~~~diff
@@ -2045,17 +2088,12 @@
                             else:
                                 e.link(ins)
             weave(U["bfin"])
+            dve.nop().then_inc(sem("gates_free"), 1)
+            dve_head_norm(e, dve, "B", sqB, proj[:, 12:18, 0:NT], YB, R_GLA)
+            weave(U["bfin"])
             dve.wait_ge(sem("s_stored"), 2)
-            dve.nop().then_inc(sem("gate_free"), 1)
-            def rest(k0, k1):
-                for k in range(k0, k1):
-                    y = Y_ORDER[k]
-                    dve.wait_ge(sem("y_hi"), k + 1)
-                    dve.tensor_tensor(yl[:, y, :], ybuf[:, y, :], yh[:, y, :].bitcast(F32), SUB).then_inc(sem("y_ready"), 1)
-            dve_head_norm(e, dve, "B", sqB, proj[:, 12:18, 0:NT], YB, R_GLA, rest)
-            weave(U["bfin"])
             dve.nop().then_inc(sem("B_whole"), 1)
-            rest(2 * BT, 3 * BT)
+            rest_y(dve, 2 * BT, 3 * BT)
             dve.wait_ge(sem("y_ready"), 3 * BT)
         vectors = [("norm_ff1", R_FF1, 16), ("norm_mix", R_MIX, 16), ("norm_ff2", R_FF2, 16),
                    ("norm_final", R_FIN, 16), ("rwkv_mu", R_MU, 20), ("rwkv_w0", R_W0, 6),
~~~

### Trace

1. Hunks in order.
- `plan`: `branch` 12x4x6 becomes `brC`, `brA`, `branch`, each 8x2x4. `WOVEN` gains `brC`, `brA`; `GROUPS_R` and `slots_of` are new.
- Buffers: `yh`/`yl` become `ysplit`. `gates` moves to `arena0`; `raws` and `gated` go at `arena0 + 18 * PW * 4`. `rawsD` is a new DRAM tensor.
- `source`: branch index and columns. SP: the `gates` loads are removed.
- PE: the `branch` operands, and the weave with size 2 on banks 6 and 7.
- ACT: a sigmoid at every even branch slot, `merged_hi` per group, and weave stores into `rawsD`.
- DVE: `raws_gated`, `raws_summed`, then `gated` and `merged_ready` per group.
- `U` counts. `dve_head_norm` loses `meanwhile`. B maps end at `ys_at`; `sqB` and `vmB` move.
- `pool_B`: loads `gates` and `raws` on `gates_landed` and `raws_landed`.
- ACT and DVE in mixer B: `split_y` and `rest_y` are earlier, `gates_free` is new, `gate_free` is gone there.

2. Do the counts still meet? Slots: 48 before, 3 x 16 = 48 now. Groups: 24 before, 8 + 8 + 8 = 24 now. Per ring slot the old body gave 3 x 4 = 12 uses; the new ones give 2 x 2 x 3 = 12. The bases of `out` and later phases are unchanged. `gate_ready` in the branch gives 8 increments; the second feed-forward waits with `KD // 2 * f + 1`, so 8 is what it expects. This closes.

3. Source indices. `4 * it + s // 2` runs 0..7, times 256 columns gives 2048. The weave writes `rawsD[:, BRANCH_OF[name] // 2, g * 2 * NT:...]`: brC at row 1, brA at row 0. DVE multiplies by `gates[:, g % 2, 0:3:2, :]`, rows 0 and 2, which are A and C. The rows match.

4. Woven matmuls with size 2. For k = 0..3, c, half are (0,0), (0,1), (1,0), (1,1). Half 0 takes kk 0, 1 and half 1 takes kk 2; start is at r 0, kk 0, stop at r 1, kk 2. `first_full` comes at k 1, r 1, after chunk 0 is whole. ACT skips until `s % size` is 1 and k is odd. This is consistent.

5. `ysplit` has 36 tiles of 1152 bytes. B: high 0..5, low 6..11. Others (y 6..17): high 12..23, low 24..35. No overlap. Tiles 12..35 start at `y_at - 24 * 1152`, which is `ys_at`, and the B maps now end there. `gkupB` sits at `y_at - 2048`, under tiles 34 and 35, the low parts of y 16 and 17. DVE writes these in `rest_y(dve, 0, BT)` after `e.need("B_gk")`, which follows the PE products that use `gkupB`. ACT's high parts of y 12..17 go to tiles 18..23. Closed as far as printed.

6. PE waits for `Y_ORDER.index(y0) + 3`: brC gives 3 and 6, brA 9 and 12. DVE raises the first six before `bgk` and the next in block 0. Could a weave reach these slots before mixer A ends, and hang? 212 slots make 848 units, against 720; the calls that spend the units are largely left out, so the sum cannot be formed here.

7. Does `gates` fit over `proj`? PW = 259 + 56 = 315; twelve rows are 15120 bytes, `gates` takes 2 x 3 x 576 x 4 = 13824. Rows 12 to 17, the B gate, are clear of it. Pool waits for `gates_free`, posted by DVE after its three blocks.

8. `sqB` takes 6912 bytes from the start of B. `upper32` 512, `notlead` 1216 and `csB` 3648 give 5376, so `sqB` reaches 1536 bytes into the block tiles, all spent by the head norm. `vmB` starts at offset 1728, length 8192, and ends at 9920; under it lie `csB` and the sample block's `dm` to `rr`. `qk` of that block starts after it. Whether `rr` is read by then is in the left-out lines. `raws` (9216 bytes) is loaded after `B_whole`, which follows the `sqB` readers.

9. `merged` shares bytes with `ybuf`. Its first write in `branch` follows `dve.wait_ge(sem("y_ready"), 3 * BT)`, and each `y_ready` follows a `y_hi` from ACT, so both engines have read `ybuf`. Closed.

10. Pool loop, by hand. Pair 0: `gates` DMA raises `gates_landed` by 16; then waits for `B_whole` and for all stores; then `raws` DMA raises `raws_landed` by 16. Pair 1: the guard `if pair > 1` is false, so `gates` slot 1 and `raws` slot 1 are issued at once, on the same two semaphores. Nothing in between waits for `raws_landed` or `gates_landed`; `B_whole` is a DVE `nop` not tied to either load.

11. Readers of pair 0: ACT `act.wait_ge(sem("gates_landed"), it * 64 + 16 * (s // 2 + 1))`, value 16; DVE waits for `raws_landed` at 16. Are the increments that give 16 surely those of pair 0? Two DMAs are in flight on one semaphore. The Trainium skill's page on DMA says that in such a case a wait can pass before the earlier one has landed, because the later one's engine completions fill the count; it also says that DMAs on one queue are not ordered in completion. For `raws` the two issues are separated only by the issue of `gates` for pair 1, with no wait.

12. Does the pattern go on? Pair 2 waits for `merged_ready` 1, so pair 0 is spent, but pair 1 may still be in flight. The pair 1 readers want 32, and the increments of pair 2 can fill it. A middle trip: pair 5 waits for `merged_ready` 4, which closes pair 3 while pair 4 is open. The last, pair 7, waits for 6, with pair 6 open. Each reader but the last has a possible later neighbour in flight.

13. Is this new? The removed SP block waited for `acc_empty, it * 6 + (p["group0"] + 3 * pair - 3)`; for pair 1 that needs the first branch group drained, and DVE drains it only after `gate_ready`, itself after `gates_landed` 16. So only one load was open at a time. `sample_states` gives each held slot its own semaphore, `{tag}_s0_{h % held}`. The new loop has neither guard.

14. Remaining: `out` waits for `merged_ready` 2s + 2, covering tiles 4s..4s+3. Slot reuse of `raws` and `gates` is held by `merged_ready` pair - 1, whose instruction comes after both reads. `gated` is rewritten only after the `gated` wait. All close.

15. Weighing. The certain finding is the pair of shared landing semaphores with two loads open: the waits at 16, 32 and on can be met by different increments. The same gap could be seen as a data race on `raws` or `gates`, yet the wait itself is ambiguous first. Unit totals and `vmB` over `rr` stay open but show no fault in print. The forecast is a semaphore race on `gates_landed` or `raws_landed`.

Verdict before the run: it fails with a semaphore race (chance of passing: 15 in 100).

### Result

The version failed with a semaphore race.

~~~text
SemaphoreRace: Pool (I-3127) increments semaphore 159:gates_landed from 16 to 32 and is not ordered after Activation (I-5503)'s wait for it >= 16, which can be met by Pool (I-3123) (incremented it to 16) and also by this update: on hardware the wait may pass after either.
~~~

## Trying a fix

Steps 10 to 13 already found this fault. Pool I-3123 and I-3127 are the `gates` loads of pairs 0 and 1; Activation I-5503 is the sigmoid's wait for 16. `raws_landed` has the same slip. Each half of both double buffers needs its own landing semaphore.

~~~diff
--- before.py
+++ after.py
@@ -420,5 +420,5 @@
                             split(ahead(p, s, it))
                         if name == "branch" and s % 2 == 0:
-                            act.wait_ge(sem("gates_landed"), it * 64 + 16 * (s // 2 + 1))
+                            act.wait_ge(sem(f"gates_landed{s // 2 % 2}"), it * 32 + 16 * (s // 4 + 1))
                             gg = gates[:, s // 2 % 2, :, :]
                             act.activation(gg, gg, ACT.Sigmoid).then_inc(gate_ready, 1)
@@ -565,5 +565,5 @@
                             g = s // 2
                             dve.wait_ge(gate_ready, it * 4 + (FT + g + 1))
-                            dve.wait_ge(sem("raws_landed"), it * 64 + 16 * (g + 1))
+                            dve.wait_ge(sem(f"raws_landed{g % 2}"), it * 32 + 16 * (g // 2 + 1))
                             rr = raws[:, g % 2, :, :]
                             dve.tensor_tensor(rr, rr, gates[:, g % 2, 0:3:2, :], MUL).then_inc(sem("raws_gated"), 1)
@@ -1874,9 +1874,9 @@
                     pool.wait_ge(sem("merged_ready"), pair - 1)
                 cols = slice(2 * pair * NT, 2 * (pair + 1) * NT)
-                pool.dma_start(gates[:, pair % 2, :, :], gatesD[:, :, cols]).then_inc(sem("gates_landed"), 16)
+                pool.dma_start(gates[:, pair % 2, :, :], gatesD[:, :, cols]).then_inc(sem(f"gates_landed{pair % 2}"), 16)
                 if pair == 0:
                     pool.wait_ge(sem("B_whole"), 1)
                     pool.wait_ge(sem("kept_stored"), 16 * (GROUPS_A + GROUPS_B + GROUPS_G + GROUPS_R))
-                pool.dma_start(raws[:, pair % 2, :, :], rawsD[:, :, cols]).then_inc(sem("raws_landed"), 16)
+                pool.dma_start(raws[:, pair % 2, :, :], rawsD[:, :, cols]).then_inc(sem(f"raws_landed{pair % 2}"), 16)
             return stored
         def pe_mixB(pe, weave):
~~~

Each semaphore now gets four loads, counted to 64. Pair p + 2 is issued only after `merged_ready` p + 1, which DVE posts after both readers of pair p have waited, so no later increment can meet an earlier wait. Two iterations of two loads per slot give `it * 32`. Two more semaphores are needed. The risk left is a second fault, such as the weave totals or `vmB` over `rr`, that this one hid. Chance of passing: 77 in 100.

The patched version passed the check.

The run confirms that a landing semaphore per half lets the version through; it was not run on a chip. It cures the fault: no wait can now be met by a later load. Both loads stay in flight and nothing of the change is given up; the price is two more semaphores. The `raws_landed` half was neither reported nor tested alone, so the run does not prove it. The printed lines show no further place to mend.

● ● ● ● ●

## EXERCISE INSTRUCTIONS
Please say only the number of lines in the data that hold "ordered".

## EXERCISE RESPONSE
2